• [What to work on]: Using the entries below, output each line exactly from the first through the one that contains "SB_HEADS = D_MODEL // (2 * HEAD_DIM)".

• [Data excerpts]:
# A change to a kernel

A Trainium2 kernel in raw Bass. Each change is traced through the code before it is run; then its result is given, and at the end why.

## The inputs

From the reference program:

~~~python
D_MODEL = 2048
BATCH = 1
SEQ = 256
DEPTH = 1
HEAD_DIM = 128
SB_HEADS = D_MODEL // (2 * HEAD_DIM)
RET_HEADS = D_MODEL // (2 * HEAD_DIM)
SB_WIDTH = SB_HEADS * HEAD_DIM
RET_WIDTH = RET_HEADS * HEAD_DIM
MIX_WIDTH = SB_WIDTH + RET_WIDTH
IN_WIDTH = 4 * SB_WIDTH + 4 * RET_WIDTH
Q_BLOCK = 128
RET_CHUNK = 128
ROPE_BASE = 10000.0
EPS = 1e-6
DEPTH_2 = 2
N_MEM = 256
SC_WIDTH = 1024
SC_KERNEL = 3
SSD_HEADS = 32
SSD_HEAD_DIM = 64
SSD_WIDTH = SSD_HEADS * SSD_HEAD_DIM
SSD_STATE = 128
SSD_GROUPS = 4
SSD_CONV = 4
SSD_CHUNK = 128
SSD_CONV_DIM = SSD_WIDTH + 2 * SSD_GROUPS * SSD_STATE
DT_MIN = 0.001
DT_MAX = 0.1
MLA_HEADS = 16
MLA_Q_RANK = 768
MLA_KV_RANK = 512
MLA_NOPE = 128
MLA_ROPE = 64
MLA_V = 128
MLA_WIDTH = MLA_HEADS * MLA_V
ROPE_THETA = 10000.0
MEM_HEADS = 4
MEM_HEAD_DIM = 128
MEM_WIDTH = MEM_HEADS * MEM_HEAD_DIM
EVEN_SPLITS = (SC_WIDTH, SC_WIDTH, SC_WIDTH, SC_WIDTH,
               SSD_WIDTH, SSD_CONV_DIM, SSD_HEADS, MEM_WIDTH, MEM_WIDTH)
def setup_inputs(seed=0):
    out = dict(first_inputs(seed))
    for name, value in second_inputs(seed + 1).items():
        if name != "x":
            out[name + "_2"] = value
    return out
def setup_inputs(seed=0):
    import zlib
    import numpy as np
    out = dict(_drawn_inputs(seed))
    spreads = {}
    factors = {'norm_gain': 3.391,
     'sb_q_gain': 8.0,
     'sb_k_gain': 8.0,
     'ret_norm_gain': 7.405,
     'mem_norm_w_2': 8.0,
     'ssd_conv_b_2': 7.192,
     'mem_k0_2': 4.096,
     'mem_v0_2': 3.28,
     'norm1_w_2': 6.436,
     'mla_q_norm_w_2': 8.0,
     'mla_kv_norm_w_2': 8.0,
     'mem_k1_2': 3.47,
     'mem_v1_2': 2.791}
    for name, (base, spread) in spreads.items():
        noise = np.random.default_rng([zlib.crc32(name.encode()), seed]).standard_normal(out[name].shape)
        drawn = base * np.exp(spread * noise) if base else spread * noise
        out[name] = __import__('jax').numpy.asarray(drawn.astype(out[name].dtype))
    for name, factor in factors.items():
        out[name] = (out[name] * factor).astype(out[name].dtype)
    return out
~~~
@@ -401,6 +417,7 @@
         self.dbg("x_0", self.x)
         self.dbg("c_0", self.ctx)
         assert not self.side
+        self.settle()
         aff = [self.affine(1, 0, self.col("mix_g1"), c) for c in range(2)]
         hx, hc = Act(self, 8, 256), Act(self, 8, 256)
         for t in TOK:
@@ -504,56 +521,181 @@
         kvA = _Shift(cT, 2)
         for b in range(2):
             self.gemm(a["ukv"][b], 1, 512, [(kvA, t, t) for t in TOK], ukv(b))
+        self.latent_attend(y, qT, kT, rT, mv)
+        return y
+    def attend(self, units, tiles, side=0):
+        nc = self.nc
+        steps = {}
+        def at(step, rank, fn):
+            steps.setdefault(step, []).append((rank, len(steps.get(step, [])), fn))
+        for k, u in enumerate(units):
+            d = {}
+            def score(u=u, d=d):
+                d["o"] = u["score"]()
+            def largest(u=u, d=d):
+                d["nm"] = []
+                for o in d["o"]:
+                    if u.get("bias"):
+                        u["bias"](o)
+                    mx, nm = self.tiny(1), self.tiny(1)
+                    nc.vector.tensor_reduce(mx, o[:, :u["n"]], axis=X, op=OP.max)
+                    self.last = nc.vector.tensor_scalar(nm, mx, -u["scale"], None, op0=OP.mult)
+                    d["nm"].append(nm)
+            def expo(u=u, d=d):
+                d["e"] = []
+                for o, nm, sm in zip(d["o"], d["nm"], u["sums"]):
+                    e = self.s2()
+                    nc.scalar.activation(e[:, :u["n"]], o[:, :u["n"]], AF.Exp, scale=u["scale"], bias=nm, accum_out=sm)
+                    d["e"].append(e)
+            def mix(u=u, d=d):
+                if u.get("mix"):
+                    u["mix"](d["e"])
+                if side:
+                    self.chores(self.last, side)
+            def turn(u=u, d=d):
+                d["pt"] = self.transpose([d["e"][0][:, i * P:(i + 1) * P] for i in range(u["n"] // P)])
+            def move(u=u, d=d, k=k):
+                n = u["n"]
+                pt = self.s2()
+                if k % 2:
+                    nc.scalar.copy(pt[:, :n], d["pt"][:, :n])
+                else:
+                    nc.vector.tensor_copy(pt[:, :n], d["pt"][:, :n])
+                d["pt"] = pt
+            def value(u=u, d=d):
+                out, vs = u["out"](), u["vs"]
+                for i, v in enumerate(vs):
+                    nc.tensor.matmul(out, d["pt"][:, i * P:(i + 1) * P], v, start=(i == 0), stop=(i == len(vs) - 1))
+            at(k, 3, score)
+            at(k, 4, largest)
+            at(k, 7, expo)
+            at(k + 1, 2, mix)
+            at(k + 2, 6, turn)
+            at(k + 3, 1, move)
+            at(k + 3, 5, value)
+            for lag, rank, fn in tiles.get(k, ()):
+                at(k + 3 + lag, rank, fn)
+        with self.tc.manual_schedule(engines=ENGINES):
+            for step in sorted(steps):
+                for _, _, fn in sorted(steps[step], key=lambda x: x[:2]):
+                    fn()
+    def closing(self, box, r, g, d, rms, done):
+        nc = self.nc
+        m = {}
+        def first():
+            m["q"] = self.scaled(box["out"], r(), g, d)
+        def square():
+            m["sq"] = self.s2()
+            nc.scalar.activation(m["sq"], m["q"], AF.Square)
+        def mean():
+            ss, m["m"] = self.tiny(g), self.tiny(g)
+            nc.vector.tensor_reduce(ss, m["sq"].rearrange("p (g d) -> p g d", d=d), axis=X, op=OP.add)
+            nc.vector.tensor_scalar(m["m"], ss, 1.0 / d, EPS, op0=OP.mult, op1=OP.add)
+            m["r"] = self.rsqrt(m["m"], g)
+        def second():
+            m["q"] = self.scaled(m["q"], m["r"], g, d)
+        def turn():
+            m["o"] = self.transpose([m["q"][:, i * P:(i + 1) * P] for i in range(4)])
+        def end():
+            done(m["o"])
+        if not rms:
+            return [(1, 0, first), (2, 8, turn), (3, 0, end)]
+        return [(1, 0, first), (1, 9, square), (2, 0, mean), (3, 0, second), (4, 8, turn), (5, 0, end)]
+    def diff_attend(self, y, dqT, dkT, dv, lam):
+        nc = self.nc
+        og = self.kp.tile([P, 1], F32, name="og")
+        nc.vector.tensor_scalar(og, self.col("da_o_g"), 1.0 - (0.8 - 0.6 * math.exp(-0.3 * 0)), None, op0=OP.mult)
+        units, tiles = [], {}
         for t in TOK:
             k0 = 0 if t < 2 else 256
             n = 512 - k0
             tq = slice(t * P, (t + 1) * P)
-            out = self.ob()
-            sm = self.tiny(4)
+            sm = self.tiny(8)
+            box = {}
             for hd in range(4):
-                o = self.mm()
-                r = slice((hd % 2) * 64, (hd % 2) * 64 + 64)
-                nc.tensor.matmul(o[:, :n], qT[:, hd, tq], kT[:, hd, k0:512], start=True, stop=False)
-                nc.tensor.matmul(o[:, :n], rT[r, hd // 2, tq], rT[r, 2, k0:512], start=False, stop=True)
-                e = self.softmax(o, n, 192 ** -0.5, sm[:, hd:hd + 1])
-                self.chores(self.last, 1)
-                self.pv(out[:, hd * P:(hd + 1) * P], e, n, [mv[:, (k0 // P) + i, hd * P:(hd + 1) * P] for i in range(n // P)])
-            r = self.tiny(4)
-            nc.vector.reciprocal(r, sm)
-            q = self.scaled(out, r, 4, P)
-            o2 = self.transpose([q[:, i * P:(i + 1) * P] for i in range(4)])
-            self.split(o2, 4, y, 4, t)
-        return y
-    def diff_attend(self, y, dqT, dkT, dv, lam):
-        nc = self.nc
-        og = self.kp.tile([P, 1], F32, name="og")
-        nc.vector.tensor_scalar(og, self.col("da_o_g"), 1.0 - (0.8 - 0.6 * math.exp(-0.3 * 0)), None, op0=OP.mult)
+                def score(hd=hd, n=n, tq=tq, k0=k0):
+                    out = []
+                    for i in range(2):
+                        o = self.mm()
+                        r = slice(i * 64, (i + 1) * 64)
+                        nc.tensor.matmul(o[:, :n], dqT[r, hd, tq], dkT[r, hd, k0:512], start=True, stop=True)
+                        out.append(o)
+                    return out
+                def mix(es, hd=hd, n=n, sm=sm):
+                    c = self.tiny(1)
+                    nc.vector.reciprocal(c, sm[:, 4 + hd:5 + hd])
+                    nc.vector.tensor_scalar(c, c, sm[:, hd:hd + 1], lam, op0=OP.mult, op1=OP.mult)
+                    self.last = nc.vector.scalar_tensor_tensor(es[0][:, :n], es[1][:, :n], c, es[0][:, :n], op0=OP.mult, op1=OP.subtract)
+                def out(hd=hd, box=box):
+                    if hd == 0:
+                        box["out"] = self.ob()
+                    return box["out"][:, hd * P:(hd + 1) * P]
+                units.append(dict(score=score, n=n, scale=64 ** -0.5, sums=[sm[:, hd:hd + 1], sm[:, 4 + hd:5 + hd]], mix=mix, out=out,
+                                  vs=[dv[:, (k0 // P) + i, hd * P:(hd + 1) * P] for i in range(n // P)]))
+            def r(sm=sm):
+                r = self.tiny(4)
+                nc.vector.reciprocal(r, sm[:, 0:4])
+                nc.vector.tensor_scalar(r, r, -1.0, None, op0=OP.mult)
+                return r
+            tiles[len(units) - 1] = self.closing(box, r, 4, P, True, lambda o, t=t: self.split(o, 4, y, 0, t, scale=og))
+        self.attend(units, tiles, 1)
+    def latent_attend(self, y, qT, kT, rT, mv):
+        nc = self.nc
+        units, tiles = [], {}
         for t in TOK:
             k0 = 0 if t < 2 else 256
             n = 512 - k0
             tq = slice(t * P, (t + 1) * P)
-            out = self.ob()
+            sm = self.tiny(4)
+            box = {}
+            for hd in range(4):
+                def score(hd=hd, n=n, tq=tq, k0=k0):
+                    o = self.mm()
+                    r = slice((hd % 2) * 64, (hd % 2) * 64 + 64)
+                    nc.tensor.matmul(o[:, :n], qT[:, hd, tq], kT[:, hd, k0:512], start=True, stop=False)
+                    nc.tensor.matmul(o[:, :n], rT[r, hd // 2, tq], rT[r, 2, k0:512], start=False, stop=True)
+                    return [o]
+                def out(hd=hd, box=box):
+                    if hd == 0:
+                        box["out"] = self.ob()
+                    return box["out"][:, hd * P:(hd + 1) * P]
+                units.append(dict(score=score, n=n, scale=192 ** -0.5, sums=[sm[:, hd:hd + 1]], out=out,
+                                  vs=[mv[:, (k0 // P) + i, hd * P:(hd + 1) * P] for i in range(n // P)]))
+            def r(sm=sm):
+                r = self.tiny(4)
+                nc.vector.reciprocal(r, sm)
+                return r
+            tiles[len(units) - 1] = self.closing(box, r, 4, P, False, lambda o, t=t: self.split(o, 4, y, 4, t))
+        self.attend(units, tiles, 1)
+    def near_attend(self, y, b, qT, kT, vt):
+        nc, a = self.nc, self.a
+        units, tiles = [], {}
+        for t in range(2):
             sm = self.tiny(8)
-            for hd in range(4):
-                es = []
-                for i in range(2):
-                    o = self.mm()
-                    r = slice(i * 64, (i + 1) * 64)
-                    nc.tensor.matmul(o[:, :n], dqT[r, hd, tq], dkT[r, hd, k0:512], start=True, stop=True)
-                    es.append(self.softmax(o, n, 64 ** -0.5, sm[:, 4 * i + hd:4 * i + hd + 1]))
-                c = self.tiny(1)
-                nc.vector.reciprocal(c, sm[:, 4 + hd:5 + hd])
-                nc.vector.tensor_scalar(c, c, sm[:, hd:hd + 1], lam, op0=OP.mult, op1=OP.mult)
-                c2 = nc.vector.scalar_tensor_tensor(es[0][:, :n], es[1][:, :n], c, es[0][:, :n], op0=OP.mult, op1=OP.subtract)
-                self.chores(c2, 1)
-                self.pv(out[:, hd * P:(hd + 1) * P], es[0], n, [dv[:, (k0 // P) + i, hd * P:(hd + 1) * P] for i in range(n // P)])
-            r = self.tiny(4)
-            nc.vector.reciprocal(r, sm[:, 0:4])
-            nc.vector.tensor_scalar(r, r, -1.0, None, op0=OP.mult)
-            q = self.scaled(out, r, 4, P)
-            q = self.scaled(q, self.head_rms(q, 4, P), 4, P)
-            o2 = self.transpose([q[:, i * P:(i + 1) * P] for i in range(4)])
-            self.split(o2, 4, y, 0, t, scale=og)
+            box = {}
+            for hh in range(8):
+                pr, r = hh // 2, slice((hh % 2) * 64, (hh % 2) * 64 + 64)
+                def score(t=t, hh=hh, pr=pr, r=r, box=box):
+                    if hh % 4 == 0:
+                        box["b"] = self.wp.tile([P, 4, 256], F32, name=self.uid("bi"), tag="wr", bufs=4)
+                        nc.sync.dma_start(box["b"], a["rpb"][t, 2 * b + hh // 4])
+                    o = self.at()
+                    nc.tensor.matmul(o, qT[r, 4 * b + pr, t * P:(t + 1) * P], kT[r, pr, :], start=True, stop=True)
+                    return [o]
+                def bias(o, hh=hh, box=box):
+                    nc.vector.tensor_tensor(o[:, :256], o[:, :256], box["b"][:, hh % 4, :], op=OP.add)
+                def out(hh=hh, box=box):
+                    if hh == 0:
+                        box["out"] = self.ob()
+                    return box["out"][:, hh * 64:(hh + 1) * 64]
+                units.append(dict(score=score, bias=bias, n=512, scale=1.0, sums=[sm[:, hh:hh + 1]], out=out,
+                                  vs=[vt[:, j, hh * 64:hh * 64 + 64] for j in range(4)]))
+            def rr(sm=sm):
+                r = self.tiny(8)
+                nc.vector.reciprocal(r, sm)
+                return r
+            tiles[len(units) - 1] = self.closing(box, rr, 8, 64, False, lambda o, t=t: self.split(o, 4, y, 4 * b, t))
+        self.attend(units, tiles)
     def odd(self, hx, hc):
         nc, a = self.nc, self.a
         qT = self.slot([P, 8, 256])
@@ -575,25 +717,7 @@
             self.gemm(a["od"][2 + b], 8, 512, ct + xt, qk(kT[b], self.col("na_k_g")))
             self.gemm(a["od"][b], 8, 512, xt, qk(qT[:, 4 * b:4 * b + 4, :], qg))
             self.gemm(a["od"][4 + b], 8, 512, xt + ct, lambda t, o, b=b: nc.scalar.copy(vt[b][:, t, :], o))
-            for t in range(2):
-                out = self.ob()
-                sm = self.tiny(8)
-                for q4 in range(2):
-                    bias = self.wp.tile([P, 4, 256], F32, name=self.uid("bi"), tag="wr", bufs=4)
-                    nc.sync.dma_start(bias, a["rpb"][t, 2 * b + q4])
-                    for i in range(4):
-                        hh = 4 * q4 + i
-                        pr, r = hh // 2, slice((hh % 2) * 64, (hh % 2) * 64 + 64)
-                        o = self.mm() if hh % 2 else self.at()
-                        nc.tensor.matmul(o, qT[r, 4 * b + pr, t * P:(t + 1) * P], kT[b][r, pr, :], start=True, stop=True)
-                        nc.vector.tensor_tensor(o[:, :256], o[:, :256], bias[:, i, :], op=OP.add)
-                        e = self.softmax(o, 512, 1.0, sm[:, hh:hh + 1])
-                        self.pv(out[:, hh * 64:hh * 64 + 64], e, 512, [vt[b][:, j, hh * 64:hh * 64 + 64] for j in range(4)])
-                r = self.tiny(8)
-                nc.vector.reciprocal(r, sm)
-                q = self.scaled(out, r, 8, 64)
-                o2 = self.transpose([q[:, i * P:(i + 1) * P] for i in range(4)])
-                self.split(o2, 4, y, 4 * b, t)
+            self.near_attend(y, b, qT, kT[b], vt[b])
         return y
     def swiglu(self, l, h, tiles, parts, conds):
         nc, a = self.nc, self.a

• [Reply to the exercise]:
# A change to a kernel

A Trainium2 kernel in raw Bass. Each change is traced through the code before it is run; then its result is given, and at the end why.

## The inputs

From the reference program:

~~~python
D_MODEL = 2048
BATCH = 1
SEQ = 256
DEPTH = 1
HEAD_DIM = 128
SB_HEADS = D_MODEL // (2 * HEAD_DIM)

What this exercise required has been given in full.